BEGIN

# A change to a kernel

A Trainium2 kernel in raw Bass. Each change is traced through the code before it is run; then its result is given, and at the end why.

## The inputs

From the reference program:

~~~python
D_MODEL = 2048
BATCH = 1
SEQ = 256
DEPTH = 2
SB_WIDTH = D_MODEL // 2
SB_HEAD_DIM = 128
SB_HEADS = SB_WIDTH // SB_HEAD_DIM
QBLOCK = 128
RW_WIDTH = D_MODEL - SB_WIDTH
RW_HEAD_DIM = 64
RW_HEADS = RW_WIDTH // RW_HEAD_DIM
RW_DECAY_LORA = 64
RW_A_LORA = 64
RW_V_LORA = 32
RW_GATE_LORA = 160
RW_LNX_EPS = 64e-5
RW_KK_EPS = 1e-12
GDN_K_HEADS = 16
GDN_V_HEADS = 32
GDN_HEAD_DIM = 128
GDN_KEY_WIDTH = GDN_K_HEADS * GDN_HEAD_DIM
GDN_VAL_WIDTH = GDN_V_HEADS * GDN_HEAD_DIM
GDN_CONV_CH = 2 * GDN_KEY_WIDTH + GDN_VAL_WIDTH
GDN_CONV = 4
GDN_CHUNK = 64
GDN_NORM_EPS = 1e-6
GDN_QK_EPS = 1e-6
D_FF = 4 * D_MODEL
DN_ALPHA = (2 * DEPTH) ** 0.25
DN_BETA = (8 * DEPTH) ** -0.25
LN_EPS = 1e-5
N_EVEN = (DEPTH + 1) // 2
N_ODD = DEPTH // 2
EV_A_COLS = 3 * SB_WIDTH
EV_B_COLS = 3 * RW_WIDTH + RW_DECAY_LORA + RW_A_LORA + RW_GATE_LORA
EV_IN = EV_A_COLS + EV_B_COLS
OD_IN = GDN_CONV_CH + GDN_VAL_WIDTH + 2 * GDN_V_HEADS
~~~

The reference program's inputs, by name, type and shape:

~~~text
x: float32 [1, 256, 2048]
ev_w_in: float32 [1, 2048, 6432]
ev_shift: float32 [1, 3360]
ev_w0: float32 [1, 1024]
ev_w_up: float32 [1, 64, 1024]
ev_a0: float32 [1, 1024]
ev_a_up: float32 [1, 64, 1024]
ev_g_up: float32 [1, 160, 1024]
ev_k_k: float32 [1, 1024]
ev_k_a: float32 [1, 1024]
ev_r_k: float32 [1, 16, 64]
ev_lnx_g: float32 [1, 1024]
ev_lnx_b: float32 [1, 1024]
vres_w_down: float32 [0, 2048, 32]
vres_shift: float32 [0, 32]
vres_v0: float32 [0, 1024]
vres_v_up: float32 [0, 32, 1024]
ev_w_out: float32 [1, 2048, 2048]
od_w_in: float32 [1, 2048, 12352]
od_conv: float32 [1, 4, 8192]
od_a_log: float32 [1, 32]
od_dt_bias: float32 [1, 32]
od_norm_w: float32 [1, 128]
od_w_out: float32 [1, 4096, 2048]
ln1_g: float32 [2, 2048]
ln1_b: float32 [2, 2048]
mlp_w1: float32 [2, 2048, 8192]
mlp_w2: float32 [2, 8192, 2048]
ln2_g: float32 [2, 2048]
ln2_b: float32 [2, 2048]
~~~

END

§ **What this task involves**
Using the entries above, repeat only the lines from the one containing "RW_HEADS = RW_WIDTH // RW_HEAD_DIM" through the one containing "DN_ALPHA = (2 * DEPTH) ** 0.25", end lines included.

§ **Solution**
RW_HEADS = RW_WIDTH // RW_HEAD_DIM
RW_DECAY_LORA = 64
RW_A_LORA = 64
RW_V_LORA = 32
RW_GATE_LORA = 160
RW_LNX_EPS = 64e-5
RW_KK_EPS = 1e-12
GDN_K_HEADS = 16
GDN_V_HEADS = 32
GDN_HEAD_DIM = 128
GDN_KEY_WIDTH = GDN_K_HEADS * GDN_HEAD_DIM
GDN_VAL_WIDTH = GDN_V_HEADS * GDN_HEAD_DIM
GDN_CONV_CH = 2 * GDN_KEY_WIDTH + GDN_VAL_WIDTH
GDN_CONV = 4
GDN_CHUNK = 64
GDN_NORM_EPS = 1e-6
GDN_QK_EPS = 1e-6
D_FF = 4 * D_MODEL
DN_ALPHA = (2 * DEPTH) ** 0.25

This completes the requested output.